[Records contained in a dataset]
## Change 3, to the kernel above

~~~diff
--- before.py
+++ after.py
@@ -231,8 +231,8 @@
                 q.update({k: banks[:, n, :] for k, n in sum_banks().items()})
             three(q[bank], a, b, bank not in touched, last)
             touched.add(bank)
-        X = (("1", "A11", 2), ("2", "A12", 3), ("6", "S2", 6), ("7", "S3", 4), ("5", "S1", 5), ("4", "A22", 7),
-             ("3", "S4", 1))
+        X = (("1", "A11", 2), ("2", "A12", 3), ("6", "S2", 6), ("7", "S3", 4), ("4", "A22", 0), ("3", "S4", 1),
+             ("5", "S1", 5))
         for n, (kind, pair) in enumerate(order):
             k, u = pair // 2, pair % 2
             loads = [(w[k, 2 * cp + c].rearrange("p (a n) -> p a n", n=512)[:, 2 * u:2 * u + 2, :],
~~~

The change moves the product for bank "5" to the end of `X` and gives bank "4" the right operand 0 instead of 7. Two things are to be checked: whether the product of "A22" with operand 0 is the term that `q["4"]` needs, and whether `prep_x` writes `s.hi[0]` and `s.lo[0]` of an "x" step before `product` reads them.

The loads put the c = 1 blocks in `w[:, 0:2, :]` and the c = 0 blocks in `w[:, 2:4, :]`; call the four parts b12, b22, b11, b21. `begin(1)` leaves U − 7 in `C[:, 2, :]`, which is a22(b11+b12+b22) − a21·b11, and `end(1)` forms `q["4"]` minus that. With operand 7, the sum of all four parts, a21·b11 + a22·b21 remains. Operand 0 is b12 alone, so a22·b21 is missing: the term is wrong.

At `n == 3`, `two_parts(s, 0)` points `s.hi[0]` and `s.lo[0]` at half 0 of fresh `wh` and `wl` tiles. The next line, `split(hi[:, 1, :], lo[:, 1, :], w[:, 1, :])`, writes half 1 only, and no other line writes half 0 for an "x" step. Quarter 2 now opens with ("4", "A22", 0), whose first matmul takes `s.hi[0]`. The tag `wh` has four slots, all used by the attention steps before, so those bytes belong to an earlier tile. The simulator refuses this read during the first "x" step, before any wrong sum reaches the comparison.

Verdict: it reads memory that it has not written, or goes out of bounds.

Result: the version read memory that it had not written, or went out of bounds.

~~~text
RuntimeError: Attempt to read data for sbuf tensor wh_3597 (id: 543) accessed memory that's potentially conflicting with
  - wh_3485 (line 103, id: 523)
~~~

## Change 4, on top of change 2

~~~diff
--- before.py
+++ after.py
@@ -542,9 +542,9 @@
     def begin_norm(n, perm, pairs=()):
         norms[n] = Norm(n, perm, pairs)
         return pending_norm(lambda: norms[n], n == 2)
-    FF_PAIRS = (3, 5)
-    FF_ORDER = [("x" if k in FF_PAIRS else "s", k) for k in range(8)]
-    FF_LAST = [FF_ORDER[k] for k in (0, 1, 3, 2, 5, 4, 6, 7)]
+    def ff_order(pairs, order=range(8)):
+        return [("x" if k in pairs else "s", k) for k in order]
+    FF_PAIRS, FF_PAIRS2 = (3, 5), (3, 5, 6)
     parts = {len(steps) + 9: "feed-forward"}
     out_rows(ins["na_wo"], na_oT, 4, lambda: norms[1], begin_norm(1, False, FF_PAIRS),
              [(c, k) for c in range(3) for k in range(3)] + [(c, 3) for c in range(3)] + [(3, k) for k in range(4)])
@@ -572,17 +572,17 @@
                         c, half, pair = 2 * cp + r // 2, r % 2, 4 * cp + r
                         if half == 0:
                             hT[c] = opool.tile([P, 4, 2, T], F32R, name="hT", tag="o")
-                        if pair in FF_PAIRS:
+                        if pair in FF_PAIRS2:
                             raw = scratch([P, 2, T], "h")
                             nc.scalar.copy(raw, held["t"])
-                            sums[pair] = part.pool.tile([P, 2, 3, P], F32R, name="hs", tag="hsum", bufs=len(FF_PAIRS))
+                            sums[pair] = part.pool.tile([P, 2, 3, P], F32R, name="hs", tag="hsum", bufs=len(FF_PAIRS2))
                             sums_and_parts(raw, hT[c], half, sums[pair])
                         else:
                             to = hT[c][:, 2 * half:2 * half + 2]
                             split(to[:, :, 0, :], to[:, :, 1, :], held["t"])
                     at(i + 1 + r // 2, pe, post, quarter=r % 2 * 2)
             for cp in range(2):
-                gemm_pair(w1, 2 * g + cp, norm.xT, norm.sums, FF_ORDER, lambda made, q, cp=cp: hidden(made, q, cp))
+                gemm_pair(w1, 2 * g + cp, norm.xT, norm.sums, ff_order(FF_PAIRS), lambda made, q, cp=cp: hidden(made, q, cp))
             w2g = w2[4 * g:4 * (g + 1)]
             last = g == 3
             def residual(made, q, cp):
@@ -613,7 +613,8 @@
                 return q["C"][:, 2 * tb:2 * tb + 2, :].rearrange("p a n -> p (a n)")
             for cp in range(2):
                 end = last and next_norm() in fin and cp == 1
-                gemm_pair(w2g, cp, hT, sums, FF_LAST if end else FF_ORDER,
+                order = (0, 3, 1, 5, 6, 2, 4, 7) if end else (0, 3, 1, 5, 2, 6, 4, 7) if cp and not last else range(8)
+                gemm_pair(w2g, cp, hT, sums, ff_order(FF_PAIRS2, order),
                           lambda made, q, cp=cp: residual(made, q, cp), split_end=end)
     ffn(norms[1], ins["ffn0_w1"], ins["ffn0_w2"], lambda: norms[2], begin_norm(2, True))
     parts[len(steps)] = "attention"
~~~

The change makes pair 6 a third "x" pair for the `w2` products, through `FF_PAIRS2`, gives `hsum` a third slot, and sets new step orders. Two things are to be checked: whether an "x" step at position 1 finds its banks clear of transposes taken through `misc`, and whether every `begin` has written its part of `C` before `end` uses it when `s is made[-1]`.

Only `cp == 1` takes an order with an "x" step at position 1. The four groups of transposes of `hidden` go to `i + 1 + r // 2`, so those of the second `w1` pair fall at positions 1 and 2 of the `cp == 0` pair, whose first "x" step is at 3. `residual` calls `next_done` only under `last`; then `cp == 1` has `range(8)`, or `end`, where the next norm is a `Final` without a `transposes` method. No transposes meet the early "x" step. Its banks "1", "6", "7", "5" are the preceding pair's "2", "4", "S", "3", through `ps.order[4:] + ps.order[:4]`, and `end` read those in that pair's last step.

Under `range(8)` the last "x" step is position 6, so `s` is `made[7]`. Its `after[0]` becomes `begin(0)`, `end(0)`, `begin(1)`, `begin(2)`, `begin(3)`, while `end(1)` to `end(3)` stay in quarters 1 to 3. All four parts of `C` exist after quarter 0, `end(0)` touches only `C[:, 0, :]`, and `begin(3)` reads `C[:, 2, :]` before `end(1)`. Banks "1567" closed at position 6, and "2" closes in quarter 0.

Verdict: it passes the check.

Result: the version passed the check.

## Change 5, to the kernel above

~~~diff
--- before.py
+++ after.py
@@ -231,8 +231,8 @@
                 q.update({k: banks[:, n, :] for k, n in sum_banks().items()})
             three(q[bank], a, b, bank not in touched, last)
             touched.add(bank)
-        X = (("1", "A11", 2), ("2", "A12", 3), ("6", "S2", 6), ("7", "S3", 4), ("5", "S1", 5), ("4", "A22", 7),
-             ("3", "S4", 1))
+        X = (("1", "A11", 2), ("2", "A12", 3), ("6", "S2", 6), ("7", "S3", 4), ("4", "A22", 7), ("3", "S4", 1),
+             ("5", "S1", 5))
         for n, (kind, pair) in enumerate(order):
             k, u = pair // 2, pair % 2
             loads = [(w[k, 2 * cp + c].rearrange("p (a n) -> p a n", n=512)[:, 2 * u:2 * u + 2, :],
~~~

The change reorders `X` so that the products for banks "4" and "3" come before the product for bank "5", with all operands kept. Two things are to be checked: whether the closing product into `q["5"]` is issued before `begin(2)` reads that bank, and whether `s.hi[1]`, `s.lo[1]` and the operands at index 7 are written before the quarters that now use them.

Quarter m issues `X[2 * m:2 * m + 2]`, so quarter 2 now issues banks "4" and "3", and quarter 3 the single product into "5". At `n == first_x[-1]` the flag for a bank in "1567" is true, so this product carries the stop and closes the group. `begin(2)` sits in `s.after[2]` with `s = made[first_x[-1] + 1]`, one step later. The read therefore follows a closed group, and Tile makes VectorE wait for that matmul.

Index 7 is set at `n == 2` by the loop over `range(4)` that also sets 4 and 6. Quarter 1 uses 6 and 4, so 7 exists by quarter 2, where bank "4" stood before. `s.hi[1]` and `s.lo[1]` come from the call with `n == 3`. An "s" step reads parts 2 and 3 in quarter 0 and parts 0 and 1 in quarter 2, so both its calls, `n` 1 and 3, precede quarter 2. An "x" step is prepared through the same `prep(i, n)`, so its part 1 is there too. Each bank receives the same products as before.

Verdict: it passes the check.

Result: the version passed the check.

### ACTIVITY
Copy, please, every line from the start of the entries down to the line that holds "The loads put", with both of those lines included and no others.

### TASK OUTPUT
## Change 3, to the kernel above

~~~diff
--- before.py
+++ after.py
@@ -231,8 +231,8 @@
                 q.update({k: banks[:, n, :] for k, n in sum_banks().items()})
             three(q[bank], a, b, bank not in touched, last)
             touched.add(bank)
-        X = (("1", "A11", 2), ("2", "A12", 3), ("6", "S2", 6), ("7", "S3", 4), ("5", "S1", 5), ("4", "A22", 7),
-             ("3", "S4", 1))
+        X = (("1", "A11", 2), ("2", "A12", 3), ("6", "S2", 6), ("7", "S3", 4), ("4", "A22", 0), ("3", "S4", 1),
+             ("5", "S1", 5))
         for n, (kind, pair) in enumerate(order):
             k, u = pair // 2, pair % 2
             loads = [(w[k, 2 * cp + c].rearrange("p (a n) -> p a n", n=512)[:, 2 * u:2 * u + 2, :],
~~~

The change moves the product for bank "5" to the end of `X` and gives bank "4" the right operand 0 instead of 7. Two things are to be checked: whether the product of "A22" with operand 0 is the term that `q["4"]` needs, and whether `prep_x` writes `s.hi[0]` and `s.lo[0]` of an "x" step before `product` reads them.

The loads put the c = 1 blocks in `w[:, 0:2, :]` and the c = 0 blocks in `w[:, 2:4, :]`; call the four parts b12, b22, b11, b21. `begin(1)` leaves U − 7 in `C[:, 2, :]`, which is a22(b11+b12+b22) − a21·b11, and `end(1)` forms `q["4"]` minus that. With operand 7, the sum of all four parts, a21·b11 + a22·b21 remains. Operand 0 is b12 alone, so a22·b21 is missing: the term is wrong.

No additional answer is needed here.